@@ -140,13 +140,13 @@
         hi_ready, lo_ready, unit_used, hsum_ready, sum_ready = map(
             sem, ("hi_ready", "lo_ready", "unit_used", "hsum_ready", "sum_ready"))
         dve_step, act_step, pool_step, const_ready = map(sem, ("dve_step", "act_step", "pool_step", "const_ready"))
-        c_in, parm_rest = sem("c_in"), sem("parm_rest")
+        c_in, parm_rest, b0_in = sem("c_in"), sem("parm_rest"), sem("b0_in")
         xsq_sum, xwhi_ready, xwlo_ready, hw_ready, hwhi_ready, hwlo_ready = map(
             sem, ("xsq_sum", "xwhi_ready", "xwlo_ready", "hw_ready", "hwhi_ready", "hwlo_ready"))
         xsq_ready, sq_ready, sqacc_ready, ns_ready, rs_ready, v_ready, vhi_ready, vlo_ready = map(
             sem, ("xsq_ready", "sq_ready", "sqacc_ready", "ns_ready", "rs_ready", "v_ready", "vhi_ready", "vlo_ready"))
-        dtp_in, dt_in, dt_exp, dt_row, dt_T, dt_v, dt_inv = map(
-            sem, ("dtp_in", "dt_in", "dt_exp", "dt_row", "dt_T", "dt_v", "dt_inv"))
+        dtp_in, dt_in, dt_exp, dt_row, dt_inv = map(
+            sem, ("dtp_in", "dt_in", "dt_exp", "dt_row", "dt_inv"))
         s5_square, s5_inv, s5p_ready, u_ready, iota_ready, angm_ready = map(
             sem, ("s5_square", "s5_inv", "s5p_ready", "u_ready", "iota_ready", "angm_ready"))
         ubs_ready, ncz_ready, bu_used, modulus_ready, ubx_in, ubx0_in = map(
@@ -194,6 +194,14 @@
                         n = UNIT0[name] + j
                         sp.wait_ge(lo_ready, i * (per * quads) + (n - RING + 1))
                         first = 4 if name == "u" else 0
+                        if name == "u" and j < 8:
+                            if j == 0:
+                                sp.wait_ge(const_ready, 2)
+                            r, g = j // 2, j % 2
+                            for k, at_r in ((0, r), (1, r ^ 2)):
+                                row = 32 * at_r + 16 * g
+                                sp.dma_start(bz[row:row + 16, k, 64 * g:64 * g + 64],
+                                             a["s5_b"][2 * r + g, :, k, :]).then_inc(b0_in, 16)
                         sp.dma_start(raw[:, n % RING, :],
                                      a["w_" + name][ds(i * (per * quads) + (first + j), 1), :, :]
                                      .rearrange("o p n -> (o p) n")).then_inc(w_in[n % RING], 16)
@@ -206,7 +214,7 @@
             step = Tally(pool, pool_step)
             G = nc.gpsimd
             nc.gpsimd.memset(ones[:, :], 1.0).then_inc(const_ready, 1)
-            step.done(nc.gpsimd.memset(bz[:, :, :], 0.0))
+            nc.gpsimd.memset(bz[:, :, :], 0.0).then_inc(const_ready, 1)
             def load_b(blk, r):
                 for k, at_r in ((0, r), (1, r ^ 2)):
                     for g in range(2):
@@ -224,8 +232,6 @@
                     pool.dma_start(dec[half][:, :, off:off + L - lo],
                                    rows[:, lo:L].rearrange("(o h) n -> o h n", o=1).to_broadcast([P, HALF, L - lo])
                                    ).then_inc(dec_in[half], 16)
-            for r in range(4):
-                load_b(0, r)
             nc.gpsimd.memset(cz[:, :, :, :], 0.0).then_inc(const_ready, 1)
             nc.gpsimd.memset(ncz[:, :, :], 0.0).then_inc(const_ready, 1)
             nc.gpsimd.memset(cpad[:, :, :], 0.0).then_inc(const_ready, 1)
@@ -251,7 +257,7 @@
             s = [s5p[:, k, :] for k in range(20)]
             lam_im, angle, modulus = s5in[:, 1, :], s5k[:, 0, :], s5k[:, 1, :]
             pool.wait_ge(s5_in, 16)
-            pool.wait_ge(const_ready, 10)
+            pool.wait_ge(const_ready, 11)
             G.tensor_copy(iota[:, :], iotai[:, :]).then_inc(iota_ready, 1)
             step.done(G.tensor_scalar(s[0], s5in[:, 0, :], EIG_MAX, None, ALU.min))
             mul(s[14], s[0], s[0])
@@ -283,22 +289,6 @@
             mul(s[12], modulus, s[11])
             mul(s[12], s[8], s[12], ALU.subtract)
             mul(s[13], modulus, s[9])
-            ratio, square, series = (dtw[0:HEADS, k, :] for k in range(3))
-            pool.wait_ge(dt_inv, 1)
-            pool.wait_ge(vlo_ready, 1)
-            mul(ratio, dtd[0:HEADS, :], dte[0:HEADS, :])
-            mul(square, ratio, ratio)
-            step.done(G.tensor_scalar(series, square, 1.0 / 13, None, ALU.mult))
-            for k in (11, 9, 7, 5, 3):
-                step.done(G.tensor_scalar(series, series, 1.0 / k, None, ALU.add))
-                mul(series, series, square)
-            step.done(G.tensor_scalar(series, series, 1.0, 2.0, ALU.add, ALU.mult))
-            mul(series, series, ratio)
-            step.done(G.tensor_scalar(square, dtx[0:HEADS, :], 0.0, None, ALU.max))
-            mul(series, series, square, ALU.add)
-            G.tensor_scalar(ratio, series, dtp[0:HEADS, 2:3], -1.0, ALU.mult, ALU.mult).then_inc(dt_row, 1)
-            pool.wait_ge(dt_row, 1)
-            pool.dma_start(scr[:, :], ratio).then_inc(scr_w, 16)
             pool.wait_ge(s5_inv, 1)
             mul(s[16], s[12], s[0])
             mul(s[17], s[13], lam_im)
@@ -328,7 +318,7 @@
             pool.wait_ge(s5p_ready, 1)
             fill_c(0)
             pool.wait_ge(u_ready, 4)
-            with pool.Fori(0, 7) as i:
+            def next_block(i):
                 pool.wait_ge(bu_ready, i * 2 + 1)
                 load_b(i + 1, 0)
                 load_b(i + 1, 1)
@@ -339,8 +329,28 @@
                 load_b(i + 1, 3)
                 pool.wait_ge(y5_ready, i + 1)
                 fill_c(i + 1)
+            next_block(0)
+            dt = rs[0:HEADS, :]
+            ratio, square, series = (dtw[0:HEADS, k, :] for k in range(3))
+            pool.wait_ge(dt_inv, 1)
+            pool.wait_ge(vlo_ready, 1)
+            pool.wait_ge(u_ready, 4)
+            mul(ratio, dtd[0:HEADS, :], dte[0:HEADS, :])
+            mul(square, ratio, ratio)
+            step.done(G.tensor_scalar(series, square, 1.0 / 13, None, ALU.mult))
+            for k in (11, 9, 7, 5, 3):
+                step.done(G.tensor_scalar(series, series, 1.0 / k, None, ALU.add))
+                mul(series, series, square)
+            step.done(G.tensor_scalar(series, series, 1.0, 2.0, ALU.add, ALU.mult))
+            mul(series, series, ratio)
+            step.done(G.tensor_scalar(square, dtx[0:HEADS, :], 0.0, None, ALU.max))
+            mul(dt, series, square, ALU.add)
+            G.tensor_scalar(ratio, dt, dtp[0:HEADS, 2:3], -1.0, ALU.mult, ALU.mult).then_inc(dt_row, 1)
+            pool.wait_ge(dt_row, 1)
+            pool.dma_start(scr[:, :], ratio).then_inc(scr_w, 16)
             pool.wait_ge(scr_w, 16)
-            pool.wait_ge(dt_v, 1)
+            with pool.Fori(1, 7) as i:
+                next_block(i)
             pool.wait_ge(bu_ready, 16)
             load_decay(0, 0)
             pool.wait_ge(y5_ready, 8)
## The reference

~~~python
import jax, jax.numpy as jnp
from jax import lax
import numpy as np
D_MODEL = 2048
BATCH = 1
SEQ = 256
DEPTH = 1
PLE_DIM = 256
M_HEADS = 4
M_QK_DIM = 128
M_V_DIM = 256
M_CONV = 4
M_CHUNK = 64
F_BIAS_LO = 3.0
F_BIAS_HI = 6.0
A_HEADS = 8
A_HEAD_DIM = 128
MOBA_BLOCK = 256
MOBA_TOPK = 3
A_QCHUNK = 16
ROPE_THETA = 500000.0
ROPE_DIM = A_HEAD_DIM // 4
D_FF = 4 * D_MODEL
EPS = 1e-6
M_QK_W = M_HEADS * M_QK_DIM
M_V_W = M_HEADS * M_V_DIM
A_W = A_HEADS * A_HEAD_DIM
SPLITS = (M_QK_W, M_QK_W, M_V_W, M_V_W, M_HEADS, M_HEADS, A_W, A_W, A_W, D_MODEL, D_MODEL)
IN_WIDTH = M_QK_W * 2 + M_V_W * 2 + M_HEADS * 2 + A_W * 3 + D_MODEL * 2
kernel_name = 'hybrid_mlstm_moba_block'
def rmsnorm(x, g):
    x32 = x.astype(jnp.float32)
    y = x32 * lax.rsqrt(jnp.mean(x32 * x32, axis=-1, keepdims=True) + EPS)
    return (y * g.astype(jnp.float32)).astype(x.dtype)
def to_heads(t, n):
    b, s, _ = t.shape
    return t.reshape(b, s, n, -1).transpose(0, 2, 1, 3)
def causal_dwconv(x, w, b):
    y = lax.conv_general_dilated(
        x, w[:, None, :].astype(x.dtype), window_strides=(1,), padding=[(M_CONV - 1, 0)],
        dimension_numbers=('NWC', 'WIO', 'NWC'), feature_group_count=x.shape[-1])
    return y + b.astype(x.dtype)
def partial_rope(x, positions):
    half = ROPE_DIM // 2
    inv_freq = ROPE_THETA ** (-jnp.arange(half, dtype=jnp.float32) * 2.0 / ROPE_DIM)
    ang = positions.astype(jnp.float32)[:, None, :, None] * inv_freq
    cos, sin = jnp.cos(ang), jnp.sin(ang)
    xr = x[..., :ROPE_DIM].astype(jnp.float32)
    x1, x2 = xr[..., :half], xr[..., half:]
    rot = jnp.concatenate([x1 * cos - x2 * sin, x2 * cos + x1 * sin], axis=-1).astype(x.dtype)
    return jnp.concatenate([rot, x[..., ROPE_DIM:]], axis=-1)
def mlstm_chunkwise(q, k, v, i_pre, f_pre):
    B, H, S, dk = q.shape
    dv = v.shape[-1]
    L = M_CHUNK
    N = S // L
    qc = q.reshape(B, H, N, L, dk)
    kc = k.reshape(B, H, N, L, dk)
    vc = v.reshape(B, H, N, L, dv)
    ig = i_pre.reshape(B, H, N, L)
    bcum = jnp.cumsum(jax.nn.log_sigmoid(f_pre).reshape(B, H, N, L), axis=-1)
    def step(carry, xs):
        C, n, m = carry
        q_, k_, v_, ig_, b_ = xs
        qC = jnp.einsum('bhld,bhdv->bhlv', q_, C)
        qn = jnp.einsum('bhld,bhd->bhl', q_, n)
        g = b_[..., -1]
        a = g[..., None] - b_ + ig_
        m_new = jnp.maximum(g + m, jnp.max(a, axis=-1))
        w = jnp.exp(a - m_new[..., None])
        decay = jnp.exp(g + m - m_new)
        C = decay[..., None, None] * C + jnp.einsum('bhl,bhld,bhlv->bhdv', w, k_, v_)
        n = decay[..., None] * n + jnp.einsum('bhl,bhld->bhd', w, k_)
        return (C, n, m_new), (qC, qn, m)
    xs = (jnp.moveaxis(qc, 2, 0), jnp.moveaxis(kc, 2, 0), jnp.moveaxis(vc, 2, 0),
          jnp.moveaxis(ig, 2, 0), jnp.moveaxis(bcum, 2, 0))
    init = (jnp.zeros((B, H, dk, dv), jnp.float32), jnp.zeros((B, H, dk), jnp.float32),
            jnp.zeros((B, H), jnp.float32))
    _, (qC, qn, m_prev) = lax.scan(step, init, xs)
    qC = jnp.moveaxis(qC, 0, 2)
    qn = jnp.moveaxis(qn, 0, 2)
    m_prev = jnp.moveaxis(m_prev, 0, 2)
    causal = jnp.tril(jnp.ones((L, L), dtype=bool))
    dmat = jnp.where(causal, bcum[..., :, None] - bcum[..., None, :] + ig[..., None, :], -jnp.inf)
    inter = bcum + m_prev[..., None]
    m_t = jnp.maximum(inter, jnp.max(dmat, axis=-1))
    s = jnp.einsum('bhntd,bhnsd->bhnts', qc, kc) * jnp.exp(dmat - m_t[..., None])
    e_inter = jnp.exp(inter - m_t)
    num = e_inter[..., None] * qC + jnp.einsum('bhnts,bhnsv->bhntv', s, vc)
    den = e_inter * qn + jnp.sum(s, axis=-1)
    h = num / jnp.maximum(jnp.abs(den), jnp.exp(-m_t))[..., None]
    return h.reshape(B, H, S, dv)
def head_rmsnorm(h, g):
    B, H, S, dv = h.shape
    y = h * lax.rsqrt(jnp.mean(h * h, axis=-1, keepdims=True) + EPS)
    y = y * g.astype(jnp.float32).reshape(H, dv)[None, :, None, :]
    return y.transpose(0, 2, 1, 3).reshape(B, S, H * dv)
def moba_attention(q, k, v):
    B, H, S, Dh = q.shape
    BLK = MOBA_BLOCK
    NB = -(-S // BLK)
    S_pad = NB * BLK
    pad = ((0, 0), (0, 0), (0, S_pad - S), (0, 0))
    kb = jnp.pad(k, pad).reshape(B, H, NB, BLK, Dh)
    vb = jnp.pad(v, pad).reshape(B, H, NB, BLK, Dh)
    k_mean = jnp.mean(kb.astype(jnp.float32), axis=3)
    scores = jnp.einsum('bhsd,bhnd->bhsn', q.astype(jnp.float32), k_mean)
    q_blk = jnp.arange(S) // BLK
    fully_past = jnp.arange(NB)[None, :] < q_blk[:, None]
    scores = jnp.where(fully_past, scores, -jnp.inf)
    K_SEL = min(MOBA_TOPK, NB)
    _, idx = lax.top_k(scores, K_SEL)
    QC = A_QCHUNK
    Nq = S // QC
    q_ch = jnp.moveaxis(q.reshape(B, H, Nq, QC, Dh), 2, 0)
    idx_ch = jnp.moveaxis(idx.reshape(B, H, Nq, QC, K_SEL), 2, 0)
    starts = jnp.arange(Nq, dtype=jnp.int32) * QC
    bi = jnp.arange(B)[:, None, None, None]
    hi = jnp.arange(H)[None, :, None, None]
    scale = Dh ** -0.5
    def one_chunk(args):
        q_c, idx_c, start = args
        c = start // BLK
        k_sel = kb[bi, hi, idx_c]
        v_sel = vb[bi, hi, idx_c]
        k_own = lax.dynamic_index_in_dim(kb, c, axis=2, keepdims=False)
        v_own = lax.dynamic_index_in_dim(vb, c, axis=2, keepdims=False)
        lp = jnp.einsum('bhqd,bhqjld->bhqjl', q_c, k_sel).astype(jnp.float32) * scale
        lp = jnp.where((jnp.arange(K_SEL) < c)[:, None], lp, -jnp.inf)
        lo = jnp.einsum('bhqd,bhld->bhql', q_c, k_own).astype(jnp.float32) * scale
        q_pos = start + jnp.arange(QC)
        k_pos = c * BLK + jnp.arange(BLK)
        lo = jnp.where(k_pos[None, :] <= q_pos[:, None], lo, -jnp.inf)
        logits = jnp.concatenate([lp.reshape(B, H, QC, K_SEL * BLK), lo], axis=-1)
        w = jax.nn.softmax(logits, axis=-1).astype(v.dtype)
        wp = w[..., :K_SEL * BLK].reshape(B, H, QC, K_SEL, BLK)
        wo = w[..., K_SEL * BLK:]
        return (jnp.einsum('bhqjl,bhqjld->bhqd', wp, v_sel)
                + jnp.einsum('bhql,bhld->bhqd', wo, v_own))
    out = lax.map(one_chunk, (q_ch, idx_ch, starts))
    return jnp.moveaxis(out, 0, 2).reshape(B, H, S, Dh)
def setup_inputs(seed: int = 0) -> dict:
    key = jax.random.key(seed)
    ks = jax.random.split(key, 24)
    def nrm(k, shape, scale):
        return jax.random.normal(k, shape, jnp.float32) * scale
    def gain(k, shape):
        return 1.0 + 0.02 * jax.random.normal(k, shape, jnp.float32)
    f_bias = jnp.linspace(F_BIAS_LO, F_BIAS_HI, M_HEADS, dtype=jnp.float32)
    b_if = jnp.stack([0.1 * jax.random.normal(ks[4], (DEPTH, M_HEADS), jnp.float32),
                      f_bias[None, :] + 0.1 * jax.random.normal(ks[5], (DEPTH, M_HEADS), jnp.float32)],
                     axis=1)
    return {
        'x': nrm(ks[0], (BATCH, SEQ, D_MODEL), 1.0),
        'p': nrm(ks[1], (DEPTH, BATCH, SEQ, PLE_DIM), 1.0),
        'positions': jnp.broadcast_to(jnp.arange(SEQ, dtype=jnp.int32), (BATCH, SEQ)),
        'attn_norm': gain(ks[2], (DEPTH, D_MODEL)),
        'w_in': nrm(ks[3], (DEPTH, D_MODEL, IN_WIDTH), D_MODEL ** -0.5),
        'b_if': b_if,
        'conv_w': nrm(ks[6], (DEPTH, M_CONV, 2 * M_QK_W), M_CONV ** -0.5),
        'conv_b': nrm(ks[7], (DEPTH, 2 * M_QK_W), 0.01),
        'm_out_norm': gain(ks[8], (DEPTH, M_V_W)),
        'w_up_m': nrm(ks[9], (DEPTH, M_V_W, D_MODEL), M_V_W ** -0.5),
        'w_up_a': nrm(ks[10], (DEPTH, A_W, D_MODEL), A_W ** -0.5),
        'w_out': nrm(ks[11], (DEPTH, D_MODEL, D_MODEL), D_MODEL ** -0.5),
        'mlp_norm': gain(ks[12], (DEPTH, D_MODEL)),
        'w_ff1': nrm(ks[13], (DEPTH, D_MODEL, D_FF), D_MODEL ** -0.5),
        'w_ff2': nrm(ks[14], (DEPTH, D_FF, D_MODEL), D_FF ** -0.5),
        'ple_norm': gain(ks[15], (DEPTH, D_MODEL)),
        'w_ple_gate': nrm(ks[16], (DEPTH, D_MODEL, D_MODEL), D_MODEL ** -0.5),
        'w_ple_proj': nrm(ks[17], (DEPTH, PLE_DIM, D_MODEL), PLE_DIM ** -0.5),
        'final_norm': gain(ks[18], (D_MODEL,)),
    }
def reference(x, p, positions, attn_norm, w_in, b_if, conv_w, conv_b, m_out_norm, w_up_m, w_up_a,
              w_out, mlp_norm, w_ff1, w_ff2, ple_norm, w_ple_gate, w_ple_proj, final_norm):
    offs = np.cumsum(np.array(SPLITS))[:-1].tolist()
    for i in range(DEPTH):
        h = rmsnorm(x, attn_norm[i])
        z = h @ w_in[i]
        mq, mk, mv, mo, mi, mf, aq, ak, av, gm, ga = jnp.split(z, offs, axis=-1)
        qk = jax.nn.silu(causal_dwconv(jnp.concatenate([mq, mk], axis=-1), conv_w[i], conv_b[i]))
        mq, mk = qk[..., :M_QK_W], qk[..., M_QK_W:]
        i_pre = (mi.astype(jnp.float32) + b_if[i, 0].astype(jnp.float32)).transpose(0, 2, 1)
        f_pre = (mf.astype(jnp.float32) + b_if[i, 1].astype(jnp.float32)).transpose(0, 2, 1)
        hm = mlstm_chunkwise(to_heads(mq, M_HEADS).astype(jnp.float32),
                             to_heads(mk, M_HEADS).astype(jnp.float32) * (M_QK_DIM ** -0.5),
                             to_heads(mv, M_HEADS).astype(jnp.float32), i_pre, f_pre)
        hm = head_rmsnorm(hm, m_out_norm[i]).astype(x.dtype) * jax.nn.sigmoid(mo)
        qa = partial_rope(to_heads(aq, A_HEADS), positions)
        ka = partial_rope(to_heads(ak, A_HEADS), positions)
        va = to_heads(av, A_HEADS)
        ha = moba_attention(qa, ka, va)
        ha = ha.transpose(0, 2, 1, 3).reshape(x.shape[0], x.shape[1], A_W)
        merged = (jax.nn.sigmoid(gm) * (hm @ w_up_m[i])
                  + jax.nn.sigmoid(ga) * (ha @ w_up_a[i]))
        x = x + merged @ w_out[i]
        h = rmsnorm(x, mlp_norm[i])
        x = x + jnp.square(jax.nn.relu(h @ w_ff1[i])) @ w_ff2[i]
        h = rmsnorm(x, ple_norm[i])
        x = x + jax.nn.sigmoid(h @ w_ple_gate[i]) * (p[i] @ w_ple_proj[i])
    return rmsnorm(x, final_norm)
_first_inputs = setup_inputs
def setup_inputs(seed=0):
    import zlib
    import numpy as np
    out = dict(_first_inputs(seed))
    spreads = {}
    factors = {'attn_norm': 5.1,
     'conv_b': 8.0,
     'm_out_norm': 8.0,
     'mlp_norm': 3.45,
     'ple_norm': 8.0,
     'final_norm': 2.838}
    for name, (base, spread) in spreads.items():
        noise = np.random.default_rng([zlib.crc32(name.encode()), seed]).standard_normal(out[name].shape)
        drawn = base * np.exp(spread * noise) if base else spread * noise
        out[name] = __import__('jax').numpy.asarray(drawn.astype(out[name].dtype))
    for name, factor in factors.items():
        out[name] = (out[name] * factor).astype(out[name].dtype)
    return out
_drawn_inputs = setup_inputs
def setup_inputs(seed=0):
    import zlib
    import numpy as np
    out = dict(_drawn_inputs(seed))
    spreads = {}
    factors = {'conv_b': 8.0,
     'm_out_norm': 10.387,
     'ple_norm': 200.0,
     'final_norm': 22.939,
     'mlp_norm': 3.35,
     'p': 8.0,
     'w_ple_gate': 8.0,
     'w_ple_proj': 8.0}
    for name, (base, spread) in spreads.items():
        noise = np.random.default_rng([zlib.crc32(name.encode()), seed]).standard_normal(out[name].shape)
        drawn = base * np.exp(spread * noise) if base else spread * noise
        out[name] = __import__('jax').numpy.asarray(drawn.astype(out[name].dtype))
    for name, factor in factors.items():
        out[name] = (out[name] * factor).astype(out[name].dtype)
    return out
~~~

........

WHAT THE EXERCISE ASKS:
Out of the entries above, write out only the lines between the line holding "q_ch = jnp.moveaxis(q.reshape(B, H, Nq, QC, Dh), 2, 0)" and the line holding "v_own = lax.dynamic_index_in_dim(vb, c, axis=2, keepdims=False)", inclusive, each exactly as given.

TASK OUTPUT:
    q_ch = jnp.moveaxis(q.reshape(B, H, Nq, QC, Dh), 2, 0)
    idx_ch = jnp.moveaxis(idx.reshape(B, H, Nq, QC, K_SEL), 2, 0)
    starts = jnp.arange(Nq, dtype=jnp.int32) * QC
    bi = jnp.arange(B)[:, None, None, None]
    hi = jnp.arange(H)[None, :, None, None]
    scale = Dh ** -0.5
    def one_chunk(args):
        q_c, idx_c, start = args
        c = start // BLK
        k_sel = kb[bi, hi, idx_c]
        v_sel = vb[bi, hi, idx_c]
        k_own = lax.dynamic_index_in_dim(kb, c, axis=2, keepdims=False)
        v_own = lax.dynamic_index_in_dim(vb, c, axis=2, keepdims=False)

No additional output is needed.